## WHAT THE TASK REQUIRES
Each line that has the string "dict" must be copied from the records below.

RECORDED DATA: Begin

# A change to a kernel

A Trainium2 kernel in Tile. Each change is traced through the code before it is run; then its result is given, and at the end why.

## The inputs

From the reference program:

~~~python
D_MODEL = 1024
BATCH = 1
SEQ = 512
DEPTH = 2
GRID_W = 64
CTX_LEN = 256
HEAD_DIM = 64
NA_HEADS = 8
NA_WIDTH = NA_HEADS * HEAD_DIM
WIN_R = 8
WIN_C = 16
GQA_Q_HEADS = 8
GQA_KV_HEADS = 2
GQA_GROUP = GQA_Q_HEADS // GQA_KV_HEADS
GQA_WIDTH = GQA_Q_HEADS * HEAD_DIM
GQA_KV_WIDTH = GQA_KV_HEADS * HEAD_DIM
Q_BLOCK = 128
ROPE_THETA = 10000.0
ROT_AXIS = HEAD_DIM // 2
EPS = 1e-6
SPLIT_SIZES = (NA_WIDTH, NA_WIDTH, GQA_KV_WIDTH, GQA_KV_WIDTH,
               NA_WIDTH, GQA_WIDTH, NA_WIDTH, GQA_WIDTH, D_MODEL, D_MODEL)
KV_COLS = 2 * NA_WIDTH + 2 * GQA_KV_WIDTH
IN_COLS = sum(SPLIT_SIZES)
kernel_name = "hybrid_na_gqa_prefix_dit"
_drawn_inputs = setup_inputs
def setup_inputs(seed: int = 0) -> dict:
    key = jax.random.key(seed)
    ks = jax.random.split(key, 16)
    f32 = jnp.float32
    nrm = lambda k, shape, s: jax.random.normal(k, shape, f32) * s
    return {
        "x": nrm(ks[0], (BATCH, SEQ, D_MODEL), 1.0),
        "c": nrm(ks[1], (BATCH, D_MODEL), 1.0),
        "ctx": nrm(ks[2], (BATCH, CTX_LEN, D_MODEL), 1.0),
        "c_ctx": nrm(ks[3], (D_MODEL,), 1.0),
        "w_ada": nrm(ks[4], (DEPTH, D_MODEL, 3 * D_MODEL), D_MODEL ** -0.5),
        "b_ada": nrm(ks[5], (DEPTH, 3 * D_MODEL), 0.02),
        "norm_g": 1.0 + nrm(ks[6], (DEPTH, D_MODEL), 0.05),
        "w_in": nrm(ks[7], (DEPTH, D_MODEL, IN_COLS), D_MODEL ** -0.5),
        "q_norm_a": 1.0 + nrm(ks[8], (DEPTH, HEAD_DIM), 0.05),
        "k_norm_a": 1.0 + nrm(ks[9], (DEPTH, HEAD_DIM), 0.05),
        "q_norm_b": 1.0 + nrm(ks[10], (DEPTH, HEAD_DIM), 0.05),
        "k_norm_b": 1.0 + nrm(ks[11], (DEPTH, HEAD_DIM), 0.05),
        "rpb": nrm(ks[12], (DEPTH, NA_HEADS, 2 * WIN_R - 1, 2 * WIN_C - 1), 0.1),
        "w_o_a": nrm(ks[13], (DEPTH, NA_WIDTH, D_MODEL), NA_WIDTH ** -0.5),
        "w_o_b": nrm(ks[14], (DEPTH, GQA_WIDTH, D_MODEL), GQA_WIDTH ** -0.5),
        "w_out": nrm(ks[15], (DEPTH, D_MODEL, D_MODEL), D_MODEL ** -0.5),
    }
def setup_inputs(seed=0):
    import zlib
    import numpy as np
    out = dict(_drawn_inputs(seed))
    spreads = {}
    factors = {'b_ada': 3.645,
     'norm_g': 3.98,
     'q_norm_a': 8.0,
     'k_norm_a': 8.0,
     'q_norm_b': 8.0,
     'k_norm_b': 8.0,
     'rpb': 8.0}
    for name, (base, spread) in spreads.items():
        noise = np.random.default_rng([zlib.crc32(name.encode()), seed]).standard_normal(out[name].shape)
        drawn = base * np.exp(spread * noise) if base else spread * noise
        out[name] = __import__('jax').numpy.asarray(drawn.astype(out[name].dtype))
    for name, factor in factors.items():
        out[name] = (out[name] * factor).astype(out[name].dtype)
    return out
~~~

RECORDED DATA: End

## ANSWER BOX
def setup_inputs(seed: int = 0) -> dict:
    out = dict(_drawn_inputs(seed))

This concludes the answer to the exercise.